_ACTIVITY_
The material below must be restated exactly, line by line.

_INFORMATION PROVIDED_
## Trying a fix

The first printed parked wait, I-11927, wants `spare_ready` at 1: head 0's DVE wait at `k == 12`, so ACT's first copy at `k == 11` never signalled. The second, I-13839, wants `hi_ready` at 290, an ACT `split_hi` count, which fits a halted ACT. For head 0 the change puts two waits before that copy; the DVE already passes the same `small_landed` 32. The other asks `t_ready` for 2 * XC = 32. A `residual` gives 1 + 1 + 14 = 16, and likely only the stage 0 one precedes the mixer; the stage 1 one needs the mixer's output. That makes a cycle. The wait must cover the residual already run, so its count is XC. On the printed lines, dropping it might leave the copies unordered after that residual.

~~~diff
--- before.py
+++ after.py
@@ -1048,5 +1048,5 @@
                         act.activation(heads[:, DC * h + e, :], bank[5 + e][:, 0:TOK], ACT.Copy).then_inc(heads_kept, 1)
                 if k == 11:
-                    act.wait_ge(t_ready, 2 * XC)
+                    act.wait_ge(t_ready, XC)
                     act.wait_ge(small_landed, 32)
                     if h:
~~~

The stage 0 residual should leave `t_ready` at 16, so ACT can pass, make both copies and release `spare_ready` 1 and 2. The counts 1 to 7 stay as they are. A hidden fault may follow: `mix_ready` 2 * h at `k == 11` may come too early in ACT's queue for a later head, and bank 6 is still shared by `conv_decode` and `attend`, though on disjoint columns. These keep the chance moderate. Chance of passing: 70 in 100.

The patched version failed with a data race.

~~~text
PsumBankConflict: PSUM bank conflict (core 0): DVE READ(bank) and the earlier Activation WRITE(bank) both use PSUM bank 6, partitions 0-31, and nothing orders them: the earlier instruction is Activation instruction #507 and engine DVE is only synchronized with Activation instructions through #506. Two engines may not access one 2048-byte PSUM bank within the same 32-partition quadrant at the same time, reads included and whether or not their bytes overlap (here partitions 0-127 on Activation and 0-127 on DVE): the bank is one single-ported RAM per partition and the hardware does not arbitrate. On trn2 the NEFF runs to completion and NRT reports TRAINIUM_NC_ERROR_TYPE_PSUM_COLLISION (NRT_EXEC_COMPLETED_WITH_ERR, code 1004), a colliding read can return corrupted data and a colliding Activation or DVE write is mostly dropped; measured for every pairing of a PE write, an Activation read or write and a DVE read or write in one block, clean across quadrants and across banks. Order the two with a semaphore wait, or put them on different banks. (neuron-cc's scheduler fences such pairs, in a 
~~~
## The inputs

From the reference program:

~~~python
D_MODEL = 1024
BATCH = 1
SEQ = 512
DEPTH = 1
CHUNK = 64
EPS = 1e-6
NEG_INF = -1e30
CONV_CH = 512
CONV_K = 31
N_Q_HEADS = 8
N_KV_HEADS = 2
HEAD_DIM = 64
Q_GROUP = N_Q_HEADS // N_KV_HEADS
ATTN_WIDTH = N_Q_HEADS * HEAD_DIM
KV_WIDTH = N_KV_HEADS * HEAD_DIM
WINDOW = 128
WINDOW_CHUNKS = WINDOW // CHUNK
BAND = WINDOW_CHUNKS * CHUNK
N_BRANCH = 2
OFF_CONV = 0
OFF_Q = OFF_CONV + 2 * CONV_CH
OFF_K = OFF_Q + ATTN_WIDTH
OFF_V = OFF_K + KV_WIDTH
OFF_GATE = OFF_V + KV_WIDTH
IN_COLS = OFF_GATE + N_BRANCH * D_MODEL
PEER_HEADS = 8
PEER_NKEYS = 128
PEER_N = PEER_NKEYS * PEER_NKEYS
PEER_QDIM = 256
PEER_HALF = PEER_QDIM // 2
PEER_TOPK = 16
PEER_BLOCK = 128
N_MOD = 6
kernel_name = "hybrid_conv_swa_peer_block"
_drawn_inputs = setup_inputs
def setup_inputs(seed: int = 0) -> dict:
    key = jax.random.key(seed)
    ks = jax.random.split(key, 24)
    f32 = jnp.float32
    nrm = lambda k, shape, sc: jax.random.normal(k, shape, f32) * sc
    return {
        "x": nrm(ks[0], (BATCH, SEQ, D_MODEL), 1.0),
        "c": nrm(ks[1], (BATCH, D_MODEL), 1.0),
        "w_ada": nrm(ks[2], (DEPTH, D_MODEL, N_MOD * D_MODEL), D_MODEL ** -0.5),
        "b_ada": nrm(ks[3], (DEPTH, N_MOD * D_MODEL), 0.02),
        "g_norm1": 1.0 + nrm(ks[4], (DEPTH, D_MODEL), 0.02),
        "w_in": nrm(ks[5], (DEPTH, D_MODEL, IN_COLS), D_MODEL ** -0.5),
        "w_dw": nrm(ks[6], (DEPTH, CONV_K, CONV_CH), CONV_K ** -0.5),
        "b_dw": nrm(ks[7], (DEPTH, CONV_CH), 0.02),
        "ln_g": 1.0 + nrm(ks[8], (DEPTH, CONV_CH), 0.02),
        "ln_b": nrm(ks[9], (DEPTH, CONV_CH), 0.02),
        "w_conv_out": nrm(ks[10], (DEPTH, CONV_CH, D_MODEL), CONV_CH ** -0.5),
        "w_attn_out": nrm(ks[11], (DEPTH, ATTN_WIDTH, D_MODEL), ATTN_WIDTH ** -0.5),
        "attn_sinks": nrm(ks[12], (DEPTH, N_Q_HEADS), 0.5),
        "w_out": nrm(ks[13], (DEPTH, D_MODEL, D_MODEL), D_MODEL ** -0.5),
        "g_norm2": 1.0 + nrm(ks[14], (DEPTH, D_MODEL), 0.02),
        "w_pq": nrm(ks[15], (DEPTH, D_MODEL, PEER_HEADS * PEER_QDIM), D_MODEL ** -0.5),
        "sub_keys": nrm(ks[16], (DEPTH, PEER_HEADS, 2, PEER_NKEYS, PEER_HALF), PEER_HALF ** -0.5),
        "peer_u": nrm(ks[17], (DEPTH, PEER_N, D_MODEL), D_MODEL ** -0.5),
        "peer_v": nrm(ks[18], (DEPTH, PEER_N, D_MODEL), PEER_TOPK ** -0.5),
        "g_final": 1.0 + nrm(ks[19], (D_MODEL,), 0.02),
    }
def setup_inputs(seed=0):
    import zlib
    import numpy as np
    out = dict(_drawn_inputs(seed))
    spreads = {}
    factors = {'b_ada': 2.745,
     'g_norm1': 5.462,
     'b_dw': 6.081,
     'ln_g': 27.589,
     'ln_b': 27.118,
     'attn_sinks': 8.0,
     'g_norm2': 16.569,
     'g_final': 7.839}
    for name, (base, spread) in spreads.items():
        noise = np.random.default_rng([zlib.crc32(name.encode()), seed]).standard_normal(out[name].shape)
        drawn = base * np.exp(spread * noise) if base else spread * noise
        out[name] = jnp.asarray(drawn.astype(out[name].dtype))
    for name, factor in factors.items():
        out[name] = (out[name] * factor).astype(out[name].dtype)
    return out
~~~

_ANSWER TO THIS EXERCISE_
## Trying a fix

The first printed parked wait, I-11927, wants `spare_ready` at 1: head 0's DVE wait at `k == 12`, so ACT's first copy at `k == 11` never signalled. The second, I-13839, wants `hi_ready` at 290, an ACT `split_hi` count, which fits a halted ACT. For head 0 the change puts two waits before that copy; the DVE already passes the same `small_landed` 32. The other asks `t_ready` for 2 * XC = 32. A `residual` gives 1 + 1 + 14 = 16, and likely only the stage 0 one precedes the mixer; the stage 1 one needs the mixer's output. That makes a cycle. The wait must cover the residual already run, so its count is XC. On the printed lines, dropping it might leave the copies unordered after that residual.

~~~diff
--- before.py
+++ after.py
@@ -1048,5 +1048,5 @@
                         act.activation(heads[:, DC * h + e, :], bank[5 + e][:, 0:TOK], ACT.Copy).then_inc(heads_kept, 1)
                 if k == 11:
-                    act.wait_ge(t_ready, 2 * XC)
+                    act.wait_ge(t_ready, XC)
                     act.wait_ge(small_landed, 32)
                     if h:
~~~

The stage 0 residual should leave `t_ready` at 16, so ACT can pass, make both copies and release `spare_ready` 1 and 2. The counts 1 to 7 stay as they are. A hidden fault may follow: `mix_ready` 2 * h at `k == 11` may come too early in ACT's queue for a later head, and bank 6 is still shared by `conv_decode` and `attend`, though on disjoint columns. These keep the chance moderate. Chance of passing: 70 in 100.

The patched version failed with a data race.

~~~text
PsumBankConflict: PSUM bank conflict (core 0): DVE READ(bank) and the earlier Activation WRITE(bank) both use PSUM bank 6, partitions 0-31, and nothing orders them: the earlier instruction is Activation instruction #507 and engine DVE is only synchronized with Activation instructions through #506. Two engines may not access one 2048-byte PSUM bank within the same 32-partition quadrant at the same time, reads included and whether or not their bytes overlap (here partitions 0-127 on Activation and 0-127 on DVE): the bank is one single-ported RAM per partition and the hardware does not arbitrate. On trn2 the NEFF runs to completion and NRT reports TRAINIUM_NC_ERROR_TYPE_PSUM_COLLISION (NRT_EXEC_COMPLETED_WITH_ERR, code 1004), a colliding read can return corrupted data and a colliding Activation or DVE write is mostly dropped; measured for every pairing of a PE write, an Activation read or write and a DVE read or write in one block, clean across quadrants and across banks. Order the two with a semaphore wait, or put them on different banks. (neuron-cc's scheduler fences such pairs, in a 
~~~
## The inputs

From the reference program:

~~~python
D_MODEL = 1024
BATCH = 1
SEQ = 512
DEPTH = 1
CHUNK = 64
EPS = 1e-6
NEG_INF = -1e30
CONV_CH = 512
CONV_K = 31
N_Q_HEADS = 8
N_KV_HEADS = 2
HEAD_DIM = 64
Q_GROUP = N_Q_HEADS // N_KV_HEADS
ATTN_WIDTH = N_Q_HEADS * HEAD_DIM
KV_WIDTH = N_KV_HEADS * HEAD_DIM
WINDOW = 128
WINDOW_CHUNKS = WINDOW // CHUNK
BAND = WINDOW_CHUNKS * CHUNK
N_BRANCH = 2
OFF_CONV = 0
OFF_Q = OFF_CONV + 2 * CONV_CH
OFF_K = OFF_Q + ATTN_WIDTH
OFF_V = OFF_K + KV_WIDTH
OFF_GATE = OFF_V + KV_WIDTH
IN_COLS = OFF_GATE + N_BRANCH * D_MODEL
PEER_HEADS = 8
PEER_NKEYS = 128
PEER_N = PEER_NKEYS * PEER_NKEYS
PEER_QDIM = 256
PEER_HALF = PEER_QDIM // 2
PEER_TOPK = 16
PEER_BLOCK = 128
N_MOD = 6
kernel_name = "hybrid_conv_swa_peer_block"
_drawn_inputs = setup_inputs
def setup_inputs(seed: int = 0) -> dict:
    key = jax.random.key(seed)
    ks = jax.random.split(key, 24)
    f32 = jnp.float32
    nrm = lambda k, shape, sc: jax.random.normal(k, shape, f32) * sc
    return {
        "x": nrm(ks[0], (BATCH, SEQ, D_MODEL), 1.0),
        "c": nrm(ks[1], (BATCH, D_MODEL), 1.0),
        "w_ada": nrm(ks[2], (DEPTH, D_MODEL, N_MOD * D_MODEL), D_MODEL ** -0.5),
        "b_ada": nrm(ks[3], (DEPTH, N_MOD * D_MODEL), 0.02),
        "g_norm1": 1.0 + nrm(ks[4], (DEPTH, D_MODEL), 0.02),
        "w_in": nrm(ks[5], (DEPTH, D_MODEL, IN_COLS), D_MODEL ** -0.5),
        "w_dw": nrm(ks[6], (DEPTH, CONV_K, CONV_CH), CONV_K ** -0.5),
        "b_dw": nrm(ks[7], (DEPTH, CONV_CH), 0.02),
        "ln_g": 1.0 + nrm(ks[8], (DEPTH, CONV_CH), 0.02),
        "ln_b": nrm(ks[9], (DEPTH, CONV_CH), 0.02),
        "w_conv_out": nrm(ks[10], (DEPTH, CONV_CH, D_MODEL), CONV_CH ** -0.5),
        "w_attn_out": nrm(ks[11], (DEPTH, ATTN_WIDTH, D_MODEL), ATTN_WIDTH ** -0.5),
        "attn_sinks": nrm(ks[12], (DEPTH, N_Q_HEADS), 0.5),
        "w_out": nrm(ks[13], (DEPTH, D_MODEL, D_MODEL), D_MODEL ** -0.5),
        "g_norm2": 1.0 + nrm(ks[14], (DEPTH, D_MODEL), 0.02),
        "w_pq": nrm(ks[15], (DEPTH, D_MODEL, PEER_HEADS * PEER_QDIM), D_MODEL ** -0.5),
        "sub_keys": nrm(ks[16], (DEPTH, PEER_HEADS, 2, PEER_NKEYS, PEER_HALF), PEER_HALF ** -0.5),
        "peer_u": nrm(ks[17], (DEPTH, PEER_N, D_MODEL), D_MODEL ** -0.5),
        "peer_v": nrm(ks[18], (DEPTH, PEER_N, D_MODEL), PEER_TOPK ** -0.5),
        "g_final": 1.0 + nrm(ks[19], (D_MODEL,), 0.02),
    }
def setup_inputs(seed=0):
    import zlib
    import numpy as np
    out = dict(_drawn_inputs(seed))
    spreads = {}
    factors = {'b_ada': 2.745,
     'g_norm1': 5.462,
     'b_dw': 6.081,
     'ln_g': 27.589,
     'ln_b': 27.118,
     'attn_sinks': 8.0,
     'g_norm2': 16.569,
     'g_final': 7.839}
    for name, (base, spread) in spreads.items():
        noise = np.random.default_rng([zlib.crc32(name.encode()), seed]).standard_normal(out[name].shape)
        drawn = base * np.exp(spread * noise) if base else spread * noise
        out[name] = jnp.asarray(drawn.astype(out[name].dtype))
    for name, factor in factors.items():
        out[name] = (out[name] * factor).astype(out[name].dtype)
    return out
~~~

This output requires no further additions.